**Your assignment**
Please output every entry below precisely as written.

(Collection entries)
#####
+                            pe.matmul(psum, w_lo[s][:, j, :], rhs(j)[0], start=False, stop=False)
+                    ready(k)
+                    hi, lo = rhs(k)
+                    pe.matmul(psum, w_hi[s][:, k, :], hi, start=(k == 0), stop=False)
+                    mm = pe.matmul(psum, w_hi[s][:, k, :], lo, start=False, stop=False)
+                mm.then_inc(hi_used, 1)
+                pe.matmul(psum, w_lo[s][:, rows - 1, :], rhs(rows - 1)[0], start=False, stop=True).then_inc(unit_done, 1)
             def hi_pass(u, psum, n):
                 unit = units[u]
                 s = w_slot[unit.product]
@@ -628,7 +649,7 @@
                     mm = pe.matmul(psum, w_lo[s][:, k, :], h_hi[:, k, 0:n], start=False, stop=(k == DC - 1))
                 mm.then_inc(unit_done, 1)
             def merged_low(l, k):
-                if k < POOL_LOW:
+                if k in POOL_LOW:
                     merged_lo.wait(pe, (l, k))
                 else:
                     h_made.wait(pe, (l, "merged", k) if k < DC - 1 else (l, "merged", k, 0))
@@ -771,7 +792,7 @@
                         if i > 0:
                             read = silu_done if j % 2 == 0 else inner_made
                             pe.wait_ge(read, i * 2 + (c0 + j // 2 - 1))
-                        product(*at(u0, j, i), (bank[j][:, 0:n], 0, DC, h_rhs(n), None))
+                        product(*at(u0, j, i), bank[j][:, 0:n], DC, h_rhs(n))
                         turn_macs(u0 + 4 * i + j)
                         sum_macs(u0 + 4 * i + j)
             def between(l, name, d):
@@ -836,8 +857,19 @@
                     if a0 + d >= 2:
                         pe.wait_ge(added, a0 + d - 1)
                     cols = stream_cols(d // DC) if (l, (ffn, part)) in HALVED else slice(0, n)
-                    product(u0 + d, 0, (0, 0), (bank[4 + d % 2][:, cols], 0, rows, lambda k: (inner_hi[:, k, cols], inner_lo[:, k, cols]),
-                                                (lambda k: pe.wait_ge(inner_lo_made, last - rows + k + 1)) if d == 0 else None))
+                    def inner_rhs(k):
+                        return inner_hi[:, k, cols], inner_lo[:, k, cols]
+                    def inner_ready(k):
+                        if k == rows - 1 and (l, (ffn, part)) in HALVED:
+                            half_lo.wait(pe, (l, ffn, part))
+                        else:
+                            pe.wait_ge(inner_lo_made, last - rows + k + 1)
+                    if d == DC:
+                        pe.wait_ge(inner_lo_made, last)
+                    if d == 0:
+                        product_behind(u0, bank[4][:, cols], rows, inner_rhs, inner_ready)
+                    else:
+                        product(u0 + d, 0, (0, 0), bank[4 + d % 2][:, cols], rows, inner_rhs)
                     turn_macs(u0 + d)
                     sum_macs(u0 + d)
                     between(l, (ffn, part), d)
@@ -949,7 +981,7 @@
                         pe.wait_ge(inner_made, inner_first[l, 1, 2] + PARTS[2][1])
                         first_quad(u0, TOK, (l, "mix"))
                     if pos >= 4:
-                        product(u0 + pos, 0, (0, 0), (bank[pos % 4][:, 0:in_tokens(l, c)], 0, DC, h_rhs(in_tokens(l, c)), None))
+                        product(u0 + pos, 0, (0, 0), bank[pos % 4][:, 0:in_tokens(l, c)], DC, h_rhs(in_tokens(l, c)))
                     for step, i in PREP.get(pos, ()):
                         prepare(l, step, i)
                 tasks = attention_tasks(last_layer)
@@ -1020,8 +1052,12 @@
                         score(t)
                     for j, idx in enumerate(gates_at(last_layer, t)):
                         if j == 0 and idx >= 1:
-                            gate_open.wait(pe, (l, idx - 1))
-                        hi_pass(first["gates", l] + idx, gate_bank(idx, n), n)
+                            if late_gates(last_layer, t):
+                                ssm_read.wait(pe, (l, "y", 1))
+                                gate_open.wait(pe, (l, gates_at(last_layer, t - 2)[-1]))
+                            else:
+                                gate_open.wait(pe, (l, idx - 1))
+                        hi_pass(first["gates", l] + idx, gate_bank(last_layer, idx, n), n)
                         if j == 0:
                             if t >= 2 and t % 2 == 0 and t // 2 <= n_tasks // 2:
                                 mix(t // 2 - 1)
#####
**Problem solution**
+                            pe.matmul(psum, w_lo[s][:, j, :], rhs(j)[0], start=False, stop=False)
+                    ready(k)
+                    hi, lo = rhs(k)
+                    pe.matmul(psum, w_hi[s][:, k, :], hi, start=(k == 0), stop=False)
+                    mm = pe.matmul(psum, w_hi[s][:, k, :], lo, start=False, stop=False)
+                mm.then_inc(hi_used, 1)
+                pe.matmul(psum, w_lo[s][:, rows - 1, :], rhs(rows - 1)[0], start=False, stop=True).then_inc(unit_done, 1)
             def hi_pass(u, psum, n):
                 unit = units[u]
                 s = w_slot[unit.product]
@@ -628,7 +649,7 @@
                     mm = pe.matmul(psum, w_lo[s][:, k, :], h_hi[:, k, 0:n], start=False, stop=(k == DC - 1))
                 mm.then_inc(unit_done, 1)
             def merged_low(l, k):
-                if k < POOL_LOW:
+                if k in POOL_LOW:
                     merged_lo.wait(pe, (l, k))
                 else:
                     h_made.wait(pe, (l, "merged", k) if k < DC - 1 else (l, "merged", k, 0))
@@ -771,7 +792,7 @@
                         if i > 0:
                             read = silu_done if j % 2 == 0 else inner_made
                             pe.wait_ge(read, i * 2 + (c0 + j // 2 - 1))
-                        product(*at(u0, j, i), (bank[j][:, 0:n], 0, DC, h_rhs(n), None))
+                        product(*at(u0, j, i), bank[j][:, 0:n], DC, h_rhs(n))
                         turn_macs(u0 + 4 * i + j)
                         sum_macs(u0 + 4 * i + j)
             def between(l, name, d):
@@ -836,8 +857,19 @@
                     if a0 + d >= 2:
                         pe.wait_ge(added, a0 + d - 1)
                     cols = stream_cols(d // DC) if (l, (ffn, part)) in HALVED else slice(0, n)
-                    product(u0 + d, 0, (0, 0), (bank[4 + d % 2][:, cols], 0, rows, lambda k: (inner_hi[:, k, cols], inner_lo[:, k, cols]),
-                                                (lambda k: pe.wait_ge(inner_lo_made, last - rows + k + 1)) if d == 0 else None))
+                    def inner_rhs(k):
+                        return inner_hi[:, k, cols], inner_lo[:, k, cols]
+                    def inner_ready(k):
+                        if k == rows - 1 and (l, (ffn, part)) in HALVED:
+                            half_lo.wait(pe, (l, ffn, part))
+                        else:
+                            pe.wait_ge(inner_lo_made, last - rows + k + 1)
+                    if d == DC:
+                        pe.wait_ge(inner_lo_made, last)
+                    if d == 0:
+                        product_behind(u0, bank[4][:, cols], rows, inner_rhs, inner_ready)
+                    else:
+                        product(u0 + d, 0, (0, 0), bank[4 + d % 2][:, cols], rows, inner_rhs)
                     turn_macs(u0 + d)
                     sum_macs(u0 + d)
                     between(l, (ffn, part), d)
@@ -949,7 +981,7 @@
                         pe.wait_ge(inner_made, inner_first[l, 1, 2] + PARTS[2][1])
                         first_quad(u0, TOK, (l, "mix"))
                     if pos >= 4:
-                        product(u0 + pos, 0, (0, 0), (bank[pos % 4][:, 0:in_tokens(l, c)], 0, DC, h_rhs(in_tokens(l, c)), None))
+                        product(u0 + pos, 0, (0, 0), bank[pos % 4][:, 0:in_tokens(l, c)], DC, h_rhs(in_tokens(l, c)))
                     for step, i in PREP.get(pos, ()):
                         prepare(l, step, i)
                 tasks = attention_tasks(last_layer)
@@ -1020,8 +1052,12 @@
                         score(t)
                     for j, idx in enumerate(gates_at(last_layer, t)):
                         if j == 0 and idx >= 1:
-                            gate_open.wait(pe, (l, idx - 1))
-                        hi_pass(first["gates", l] + idx, gate_bank(idx, n), n)
+                            if late_gates(last_layer, t):
+                                ssm_read.wait(pe, (l, "y", 1))
+                                gate_open.wait(pe, (l, gates_at(last_layer, t - 2)[-1]))
+                            else:
+                                gate_open.wait(pe, (l, idx - 1))
+                        hi_pass(first["gates", l] + idx, gate_bank(last_layer, idx, n), n)
                         if j == 0:
                             if t >= 2 and t % 2 == 0 and t // 2 <= n_tasks // 2:
                                 mix(t // 2 - 1)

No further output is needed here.